→ **YOUR OBJECTIVE**: In the listing below, locate the lines that hold the string "start". Copy those lines.

→ **RECORDS SUPPLIED**:
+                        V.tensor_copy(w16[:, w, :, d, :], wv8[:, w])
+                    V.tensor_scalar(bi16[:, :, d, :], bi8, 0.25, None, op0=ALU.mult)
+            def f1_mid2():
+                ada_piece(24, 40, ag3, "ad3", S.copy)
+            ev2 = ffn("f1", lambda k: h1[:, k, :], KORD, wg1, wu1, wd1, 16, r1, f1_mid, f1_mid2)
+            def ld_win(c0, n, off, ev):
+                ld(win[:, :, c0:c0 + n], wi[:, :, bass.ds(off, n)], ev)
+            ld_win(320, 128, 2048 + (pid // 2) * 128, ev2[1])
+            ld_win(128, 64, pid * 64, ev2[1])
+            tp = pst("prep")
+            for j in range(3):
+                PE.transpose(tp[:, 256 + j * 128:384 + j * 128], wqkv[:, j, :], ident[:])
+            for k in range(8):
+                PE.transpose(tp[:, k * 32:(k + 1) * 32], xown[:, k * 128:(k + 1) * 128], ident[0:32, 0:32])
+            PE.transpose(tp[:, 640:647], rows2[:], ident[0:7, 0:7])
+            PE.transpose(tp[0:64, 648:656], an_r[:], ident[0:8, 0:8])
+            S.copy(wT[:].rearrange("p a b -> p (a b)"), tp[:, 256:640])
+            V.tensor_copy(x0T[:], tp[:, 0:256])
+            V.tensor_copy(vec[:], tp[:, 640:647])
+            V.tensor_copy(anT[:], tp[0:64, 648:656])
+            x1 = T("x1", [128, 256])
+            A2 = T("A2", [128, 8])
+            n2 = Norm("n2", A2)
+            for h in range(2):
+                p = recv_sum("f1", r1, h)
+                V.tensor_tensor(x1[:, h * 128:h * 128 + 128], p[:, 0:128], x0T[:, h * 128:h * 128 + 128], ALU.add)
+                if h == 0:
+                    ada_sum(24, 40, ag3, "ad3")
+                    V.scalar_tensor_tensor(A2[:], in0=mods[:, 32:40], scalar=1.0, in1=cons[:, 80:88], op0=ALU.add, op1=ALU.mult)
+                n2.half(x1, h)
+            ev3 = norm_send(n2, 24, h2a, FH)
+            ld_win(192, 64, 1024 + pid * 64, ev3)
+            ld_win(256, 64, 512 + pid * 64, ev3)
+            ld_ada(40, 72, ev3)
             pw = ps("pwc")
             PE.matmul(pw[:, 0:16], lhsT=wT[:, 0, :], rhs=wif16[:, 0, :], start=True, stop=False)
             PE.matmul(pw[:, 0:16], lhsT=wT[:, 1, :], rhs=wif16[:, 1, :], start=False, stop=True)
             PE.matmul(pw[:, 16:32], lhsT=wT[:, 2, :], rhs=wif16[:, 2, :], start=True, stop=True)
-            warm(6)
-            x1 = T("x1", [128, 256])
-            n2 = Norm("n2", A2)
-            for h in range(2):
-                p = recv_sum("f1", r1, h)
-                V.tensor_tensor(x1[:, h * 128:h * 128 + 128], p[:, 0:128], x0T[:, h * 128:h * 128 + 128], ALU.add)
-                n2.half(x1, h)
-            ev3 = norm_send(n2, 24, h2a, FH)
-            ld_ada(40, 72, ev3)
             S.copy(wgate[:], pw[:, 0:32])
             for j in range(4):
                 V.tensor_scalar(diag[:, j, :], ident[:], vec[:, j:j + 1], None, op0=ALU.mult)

→ **SOLUTION TO THIS TASK**:
             PE.matmul(pw[:, 0:16], lhsT=wT[:, 0, :], rhs=wif16[:, 0, :], start=True, stop=False)
             PE.matmul(pw[:, 0:16], lhsT=wT[:, 1, :], rhs=wif16[:, 1, :], start=False, stop=True)
             PE.matmul(pw[:, 16:32], lhsT=wT[:, 2, :], rhs=wif16[:, 2, :], start=True, stop=True)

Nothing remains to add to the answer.